WHAT NEEDS TO BE DONE. The records below hold a stretch from the line with "The place most" through the line with "SP's load of"; return exactly those lines, ends included, and nothing more.
● ● ● ●
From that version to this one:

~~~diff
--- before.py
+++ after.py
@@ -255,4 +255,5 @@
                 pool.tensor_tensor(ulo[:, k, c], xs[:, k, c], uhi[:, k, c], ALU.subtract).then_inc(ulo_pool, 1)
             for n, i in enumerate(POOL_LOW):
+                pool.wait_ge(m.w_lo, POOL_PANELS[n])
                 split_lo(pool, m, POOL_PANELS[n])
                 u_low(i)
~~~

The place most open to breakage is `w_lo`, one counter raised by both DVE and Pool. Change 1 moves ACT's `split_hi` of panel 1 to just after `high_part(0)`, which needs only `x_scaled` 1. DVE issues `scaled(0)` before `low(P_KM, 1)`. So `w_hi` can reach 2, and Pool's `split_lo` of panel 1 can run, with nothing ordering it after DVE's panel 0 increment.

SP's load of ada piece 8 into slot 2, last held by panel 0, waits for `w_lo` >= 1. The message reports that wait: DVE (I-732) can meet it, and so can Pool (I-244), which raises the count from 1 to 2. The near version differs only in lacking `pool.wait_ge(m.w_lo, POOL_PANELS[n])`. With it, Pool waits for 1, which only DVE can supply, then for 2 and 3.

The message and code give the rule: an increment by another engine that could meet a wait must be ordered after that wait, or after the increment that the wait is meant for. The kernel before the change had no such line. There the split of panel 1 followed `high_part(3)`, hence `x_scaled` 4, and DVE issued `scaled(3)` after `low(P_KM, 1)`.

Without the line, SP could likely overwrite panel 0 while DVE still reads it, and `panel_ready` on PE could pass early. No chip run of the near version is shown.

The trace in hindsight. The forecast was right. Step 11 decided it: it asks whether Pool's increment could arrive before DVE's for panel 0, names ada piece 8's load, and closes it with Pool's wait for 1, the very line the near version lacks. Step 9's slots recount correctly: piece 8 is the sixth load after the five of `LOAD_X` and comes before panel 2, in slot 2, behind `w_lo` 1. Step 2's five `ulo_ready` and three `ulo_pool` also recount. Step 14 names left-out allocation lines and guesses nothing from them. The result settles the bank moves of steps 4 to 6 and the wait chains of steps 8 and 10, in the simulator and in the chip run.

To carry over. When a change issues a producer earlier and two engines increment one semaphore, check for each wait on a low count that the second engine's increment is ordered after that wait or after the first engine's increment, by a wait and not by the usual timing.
● ● ● ●
SOLVED PROBLEM.
The place most open to breakage is `w_lo`, one counter raised by both DVE and Pool. Change 1 moves ACT's `split_hi` of panel 1 to just after `high_part(0)`, which needs only `x_scaled` 1. DVE issues `scaled(0)` before `low(P_KM, 1)`. So `w_hi` can reach 2, and Pool's `split_lo` of panel 1 can run, with nothing ordering it after DVE's panel 0 increment.

SP's load of ada piece 8 into slot 2, last held by panel 0, waits for `w_lo` >= 1. The message reports that wait: DVE (I-732) can meet it, and so can Pool (I-244), which raises the count from 1 to 2. The near version differs only in lacking `pool.wait_ge(m.w_lo, POOL_PANELS[n])`. With it, Pool waits for 1, which only DVE can supply, then for 2 and 3.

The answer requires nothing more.